*** Excerpted data
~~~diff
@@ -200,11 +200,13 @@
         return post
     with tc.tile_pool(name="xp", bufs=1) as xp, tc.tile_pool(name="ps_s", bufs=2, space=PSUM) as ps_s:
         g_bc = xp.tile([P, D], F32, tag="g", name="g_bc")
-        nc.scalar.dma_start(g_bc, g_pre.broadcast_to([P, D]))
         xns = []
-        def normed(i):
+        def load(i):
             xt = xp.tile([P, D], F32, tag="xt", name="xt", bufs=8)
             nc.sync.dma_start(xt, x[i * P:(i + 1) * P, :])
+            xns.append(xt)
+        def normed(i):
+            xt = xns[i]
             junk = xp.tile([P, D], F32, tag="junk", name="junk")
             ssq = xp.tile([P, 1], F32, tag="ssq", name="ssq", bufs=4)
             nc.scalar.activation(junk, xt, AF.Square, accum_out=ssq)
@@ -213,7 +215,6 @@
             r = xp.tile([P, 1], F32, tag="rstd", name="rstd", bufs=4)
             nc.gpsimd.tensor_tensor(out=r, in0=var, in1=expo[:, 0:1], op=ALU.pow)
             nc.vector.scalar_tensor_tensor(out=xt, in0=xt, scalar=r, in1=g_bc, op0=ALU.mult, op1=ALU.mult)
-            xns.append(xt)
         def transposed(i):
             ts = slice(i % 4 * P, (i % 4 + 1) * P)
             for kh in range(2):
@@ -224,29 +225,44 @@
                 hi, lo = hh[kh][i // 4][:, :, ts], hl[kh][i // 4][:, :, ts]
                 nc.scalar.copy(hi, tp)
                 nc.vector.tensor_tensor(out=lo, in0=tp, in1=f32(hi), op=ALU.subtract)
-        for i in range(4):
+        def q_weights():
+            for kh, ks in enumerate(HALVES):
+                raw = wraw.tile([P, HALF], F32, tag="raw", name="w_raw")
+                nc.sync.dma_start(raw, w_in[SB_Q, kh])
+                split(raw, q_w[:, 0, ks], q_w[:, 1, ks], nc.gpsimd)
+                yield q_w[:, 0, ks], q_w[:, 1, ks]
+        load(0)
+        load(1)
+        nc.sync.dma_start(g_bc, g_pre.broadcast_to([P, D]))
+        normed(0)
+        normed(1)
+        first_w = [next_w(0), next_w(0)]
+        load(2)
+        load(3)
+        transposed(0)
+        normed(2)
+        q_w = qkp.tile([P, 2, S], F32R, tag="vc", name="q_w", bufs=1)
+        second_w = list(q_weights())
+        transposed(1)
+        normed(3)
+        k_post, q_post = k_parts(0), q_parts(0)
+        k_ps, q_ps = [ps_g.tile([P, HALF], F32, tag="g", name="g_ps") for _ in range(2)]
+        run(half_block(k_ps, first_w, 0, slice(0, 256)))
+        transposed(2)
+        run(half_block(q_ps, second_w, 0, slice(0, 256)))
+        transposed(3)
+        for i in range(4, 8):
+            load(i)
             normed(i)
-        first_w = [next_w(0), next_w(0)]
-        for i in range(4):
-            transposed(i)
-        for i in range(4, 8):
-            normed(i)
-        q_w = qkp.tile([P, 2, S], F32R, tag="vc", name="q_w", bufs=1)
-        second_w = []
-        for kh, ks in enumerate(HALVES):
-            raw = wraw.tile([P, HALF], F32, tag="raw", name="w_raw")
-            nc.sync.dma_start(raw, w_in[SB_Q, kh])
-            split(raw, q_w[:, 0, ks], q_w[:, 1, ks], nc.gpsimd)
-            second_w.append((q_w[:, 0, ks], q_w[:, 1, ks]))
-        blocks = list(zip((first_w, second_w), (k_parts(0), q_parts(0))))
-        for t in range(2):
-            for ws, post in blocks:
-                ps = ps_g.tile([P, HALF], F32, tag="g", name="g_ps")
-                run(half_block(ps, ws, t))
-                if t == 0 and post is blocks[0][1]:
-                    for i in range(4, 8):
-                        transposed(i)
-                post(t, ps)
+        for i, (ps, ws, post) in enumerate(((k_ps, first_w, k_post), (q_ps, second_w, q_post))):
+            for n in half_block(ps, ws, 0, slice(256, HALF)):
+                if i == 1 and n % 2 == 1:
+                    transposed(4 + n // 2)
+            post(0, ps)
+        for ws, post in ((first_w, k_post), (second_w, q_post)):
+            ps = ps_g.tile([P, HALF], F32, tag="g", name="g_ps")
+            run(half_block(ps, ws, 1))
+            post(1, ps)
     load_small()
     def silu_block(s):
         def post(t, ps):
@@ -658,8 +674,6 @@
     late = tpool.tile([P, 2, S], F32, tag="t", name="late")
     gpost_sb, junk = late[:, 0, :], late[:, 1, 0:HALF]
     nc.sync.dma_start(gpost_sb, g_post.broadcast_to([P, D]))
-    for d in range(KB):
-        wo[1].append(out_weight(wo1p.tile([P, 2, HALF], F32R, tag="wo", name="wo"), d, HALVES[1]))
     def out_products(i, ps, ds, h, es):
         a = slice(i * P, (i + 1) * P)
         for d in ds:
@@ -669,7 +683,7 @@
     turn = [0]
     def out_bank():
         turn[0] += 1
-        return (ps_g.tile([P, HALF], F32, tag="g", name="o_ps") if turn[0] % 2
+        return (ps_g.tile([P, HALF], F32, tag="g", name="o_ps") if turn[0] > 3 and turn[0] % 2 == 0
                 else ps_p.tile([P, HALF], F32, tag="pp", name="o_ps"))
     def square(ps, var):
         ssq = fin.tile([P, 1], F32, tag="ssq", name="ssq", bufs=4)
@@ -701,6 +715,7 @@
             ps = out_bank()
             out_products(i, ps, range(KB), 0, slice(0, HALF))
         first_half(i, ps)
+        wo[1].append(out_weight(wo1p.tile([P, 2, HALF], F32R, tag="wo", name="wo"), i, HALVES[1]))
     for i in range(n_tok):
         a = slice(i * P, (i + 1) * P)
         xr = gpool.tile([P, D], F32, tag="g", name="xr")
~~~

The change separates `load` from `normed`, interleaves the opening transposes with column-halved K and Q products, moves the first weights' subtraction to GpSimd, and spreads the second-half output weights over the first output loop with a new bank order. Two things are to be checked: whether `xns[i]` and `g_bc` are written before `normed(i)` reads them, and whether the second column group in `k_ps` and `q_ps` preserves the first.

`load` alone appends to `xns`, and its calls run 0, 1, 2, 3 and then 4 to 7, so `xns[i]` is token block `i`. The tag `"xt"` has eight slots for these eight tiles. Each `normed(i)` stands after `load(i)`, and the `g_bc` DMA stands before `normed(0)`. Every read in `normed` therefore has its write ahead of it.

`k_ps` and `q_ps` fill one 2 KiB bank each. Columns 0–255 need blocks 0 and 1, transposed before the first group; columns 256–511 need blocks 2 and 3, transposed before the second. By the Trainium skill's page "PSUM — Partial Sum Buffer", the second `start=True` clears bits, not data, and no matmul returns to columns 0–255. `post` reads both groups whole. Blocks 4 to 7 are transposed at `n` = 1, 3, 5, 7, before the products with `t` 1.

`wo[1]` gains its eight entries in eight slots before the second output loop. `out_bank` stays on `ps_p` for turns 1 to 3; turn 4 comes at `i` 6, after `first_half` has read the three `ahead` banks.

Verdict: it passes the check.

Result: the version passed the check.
******
*** Excerpted data
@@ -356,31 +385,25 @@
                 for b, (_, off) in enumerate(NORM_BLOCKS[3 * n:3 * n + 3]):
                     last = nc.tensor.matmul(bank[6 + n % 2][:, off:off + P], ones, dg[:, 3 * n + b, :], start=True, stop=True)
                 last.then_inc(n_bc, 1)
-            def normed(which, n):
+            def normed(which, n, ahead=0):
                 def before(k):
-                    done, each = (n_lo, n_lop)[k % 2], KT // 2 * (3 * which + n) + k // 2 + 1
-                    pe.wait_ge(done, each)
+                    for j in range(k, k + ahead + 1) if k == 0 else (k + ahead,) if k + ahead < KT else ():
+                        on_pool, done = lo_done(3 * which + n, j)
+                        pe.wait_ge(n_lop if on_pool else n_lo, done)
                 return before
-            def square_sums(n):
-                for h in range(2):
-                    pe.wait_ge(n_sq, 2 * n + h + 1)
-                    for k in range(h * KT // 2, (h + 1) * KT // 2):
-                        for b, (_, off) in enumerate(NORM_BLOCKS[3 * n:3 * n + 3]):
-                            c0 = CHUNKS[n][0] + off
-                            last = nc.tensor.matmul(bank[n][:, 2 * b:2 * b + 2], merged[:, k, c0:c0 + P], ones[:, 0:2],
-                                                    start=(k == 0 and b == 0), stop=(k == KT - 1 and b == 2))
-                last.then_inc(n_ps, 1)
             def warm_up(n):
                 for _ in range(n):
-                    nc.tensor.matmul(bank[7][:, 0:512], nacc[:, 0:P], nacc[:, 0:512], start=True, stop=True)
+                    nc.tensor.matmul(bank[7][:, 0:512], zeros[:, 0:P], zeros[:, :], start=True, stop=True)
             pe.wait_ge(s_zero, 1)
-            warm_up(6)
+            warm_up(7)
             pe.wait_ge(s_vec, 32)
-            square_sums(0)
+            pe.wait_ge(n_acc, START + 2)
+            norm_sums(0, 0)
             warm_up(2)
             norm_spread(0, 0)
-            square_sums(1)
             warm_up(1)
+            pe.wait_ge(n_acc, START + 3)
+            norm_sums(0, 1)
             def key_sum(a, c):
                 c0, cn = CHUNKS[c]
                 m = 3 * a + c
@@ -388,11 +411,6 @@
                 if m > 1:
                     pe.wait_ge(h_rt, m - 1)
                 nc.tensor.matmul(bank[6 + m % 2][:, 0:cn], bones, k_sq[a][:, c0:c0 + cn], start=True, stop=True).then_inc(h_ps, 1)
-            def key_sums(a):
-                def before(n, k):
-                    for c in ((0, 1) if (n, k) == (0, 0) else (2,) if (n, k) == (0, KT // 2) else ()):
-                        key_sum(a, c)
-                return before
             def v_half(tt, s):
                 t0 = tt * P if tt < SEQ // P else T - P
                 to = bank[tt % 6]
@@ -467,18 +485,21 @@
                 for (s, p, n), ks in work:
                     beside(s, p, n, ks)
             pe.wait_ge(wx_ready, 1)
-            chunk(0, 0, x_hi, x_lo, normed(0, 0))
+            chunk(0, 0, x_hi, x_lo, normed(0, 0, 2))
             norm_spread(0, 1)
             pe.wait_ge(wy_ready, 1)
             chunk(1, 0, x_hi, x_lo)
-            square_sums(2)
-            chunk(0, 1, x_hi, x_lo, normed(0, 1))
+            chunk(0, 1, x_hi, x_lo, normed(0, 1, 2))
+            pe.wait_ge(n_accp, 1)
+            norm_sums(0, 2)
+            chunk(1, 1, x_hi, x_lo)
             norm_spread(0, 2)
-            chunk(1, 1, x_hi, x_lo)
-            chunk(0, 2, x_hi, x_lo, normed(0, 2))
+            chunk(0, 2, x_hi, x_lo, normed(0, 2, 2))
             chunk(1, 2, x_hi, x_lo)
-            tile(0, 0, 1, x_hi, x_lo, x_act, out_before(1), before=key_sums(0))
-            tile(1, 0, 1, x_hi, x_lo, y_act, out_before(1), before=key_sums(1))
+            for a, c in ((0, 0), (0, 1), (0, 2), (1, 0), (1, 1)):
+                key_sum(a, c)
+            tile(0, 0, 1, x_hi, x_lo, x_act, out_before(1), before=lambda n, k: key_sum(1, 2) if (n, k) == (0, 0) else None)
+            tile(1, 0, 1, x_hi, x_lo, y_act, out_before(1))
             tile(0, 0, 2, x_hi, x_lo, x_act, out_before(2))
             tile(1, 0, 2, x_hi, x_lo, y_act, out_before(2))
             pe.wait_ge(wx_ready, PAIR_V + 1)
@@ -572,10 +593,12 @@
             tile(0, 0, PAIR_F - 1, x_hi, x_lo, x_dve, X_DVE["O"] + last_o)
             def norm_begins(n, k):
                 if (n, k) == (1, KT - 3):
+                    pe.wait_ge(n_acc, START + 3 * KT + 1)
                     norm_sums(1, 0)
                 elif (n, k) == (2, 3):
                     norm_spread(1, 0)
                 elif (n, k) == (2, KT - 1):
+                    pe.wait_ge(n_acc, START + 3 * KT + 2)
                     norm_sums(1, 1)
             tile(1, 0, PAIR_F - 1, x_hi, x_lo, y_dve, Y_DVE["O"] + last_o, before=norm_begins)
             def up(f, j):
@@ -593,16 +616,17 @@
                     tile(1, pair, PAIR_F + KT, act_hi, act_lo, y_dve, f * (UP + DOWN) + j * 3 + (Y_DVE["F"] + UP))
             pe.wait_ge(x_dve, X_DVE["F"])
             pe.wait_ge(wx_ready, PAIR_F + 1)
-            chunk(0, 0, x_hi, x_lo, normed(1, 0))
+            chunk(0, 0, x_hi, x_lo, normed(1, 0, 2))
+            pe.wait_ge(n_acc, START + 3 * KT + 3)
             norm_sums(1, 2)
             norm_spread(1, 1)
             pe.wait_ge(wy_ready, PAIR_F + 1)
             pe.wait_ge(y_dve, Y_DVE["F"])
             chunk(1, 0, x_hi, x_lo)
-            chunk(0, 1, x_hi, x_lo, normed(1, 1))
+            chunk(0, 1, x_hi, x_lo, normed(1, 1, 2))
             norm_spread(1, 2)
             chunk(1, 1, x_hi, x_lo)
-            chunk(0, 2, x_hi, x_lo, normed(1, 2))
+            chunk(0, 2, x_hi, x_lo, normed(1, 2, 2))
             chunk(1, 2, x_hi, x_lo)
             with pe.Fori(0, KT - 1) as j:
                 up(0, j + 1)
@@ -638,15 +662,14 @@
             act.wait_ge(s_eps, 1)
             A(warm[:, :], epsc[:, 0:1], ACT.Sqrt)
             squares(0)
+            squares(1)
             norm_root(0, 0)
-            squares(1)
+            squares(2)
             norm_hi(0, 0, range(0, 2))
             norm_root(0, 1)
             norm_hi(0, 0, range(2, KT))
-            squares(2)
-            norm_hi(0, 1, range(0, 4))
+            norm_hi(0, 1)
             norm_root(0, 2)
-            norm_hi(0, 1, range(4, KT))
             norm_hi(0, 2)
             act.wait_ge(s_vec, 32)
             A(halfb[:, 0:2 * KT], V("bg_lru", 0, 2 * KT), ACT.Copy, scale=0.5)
******
*** Excerpted data
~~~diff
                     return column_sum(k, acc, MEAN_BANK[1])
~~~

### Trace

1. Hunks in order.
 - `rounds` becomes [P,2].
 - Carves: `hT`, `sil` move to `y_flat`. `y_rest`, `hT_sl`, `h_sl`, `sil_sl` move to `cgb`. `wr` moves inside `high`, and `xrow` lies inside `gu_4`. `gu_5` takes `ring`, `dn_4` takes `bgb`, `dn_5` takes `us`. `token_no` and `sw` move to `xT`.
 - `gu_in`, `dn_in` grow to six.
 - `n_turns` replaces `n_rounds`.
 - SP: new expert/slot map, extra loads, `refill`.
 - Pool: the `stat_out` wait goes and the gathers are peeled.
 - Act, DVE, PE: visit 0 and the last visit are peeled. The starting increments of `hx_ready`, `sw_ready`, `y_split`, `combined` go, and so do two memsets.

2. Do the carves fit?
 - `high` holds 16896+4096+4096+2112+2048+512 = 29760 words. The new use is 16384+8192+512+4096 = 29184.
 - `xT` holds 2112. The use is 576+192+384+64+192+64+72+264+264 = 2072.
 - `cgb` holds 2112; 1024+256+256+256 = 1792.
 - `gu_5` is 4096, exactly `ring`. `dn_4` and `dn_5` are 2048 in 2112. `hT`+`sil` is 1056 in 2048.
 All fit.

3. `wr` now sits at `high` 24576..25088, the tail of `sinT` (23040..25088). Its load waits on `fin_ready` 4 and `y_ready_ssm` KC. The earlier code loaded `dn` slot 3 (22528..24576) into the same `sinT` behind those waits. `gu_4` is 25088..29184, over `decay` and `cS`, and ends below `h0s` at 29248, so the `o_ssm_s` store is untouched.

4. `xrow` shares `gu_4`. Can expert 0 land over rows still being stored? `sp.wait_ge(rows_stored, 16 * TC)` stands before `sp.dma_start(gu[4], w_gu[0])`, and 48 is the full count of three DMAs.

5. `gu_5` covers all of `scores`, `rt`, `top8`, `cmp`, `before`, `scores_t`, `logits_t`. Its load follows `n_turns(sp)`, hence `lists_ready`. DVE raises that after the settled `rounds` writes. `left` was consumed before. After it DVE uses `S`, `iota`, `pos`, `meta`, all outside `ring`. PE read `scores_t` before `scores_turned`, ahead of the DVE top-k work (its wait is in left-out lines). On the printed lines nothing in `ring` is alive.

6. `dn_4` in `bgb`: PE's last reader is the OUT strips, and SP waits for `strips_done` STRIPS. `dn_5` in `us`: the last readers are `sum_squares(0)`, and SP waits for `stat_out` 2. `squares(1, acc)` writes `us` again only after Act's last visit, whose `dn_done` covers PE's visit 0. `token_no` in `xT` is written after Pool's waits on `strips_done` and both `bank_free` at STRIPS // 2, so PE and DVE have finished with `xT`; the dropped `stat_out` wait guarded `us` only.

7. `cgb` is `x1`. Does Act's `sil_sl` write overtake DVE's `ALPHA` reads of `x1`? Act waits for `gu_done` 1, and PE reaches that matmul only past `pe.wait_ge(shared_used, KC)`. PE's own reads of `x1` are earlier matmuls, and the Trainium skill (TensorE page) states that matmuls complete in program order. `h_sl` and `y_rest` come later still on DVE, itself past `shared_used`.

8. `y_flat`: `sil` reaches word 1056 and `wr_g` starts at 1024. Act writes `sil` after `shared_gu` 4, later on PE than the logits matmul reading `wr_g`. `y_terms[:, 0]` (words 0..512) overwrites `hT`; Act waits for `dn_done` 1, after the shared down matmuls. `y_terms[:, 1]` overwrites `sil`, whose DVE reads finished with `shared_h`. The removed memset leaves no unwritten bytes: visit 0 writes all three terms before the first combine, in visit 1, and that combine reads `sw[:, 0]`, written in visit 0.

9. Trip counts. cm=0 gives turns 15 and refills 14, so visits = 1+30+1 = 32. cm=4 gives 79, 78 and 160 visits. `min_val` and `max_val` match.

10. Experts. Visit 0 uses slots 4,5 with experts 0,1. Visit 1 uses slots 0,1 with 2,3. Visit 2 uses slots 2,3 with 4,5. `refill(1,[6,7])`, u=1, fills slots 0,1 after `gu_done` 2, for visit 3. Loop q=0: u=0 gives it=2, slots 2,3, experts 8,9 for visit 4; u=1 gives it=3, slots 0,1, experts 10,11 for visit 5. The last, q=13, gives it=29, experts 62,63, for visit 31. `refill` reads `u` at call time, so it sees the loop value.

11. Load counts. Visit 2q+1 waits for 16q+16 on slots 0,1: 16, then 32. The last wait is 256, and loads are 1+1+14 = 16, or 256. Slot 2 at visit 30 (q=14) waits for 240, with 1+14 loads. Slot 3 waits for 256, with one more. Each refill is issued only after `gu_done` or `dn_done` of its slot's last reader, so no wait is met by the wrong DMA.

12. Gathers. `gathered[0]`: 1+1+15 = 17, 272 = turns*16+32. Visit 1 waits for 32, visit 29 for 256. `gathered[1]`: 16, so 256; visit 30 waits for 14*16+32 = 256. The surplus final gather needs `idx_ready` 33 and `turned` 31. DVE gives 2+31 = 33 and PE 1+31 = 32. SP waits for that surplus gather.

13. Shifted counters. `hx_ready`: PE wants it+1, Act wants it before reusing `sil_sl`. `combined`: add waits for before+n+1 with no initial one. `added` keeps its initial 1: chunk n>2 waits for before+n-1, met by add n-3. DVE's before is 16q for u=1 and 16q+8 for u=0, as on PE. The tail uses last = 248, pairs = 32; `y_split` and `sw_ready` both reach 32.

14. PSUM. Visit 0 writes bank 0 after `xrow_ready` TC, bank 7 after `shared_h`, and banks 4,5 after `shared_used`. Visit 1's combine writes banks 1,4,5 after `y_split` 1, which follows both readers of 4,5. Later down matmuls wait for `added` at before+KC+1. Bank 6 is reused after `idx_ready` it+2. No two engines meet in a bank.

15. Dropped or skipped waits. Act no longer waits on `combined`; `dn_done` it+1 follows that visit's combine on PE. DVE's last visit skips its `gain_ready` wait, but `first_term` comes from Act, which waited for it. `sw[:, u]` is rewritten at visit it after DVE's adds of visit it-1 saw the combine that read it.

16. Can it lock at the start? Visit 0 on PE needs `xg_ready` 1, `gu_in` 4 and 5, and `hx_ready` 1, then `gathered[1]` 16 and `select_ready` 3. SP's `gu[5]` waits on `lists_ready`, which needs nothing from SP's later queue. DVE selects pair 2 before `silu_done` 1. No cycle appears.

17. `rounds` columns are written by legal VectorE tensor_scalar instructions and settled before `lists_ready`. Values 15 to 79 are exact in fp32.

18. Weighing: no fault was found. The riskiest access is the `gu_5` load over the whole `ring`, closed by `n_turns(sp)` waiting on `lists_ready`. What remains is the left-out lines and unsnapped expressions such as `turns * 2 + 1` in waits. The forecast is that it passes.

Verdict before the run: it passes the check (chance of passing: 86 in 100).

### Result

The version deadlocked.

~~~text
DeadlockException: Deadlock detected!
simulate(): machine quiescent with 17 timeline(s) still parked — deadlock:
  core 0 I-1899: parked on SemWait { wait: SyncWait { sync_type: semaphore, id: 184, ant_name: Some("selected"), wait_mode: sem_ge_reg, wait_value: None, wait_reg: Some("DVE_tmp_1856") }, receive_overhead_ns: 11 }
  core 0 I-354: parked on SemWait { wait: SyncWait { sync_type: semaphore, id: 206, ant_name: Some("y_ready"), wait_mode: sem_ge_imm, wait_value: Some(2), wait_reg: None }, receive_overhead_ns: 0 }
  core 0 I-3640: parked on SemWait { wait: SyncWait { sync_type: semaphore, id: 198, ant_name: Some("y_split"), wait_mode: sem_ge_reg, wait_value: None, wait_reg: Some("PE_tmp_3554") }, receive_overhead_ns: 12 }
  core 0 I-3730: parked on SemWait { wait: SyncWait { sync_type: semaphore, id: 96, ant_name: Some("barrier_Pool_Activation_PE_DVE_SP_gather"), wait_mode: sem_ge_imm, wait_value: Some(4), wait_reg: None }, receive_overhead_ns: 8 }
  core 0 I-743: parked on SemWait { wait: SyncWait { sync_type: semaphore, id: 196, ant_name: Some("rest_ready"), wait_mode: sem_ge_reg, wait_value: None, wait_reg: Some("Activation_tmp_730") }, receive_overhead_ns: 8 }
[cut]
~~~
******
[Problem] Lines in the listing above that contain the word "gathered" must be copied; leave out the rest.

[Exercise output]
12. Gathers. `gathered[0]`: 1+1+15 = 17, 272 = turns*16+32. Visit 1 waits for 32, visit 29 for 256. `gathered[1]`: 16, so 256; visit 30 waits for 14*16+32 = 256. The surplus final gather needs `idx_ready` 33 and `turned` 31. DVE gives 2+31 = 33 and PE 1+31 = 32. SP waits for that surplus gather.
16. Can it lock at the start? Visit 0 on PE needs `xg_ready` 1, `gu_in` 4 and 5, and `hx_ready` 1, then `gathered[1]` 16 and `select_ready` 3. SP's `gu[5]` waits on `lists_ready`, which needs nothing from SP's later queue. DVE selects pair 2 before `silu_done` 1. No cycle appears.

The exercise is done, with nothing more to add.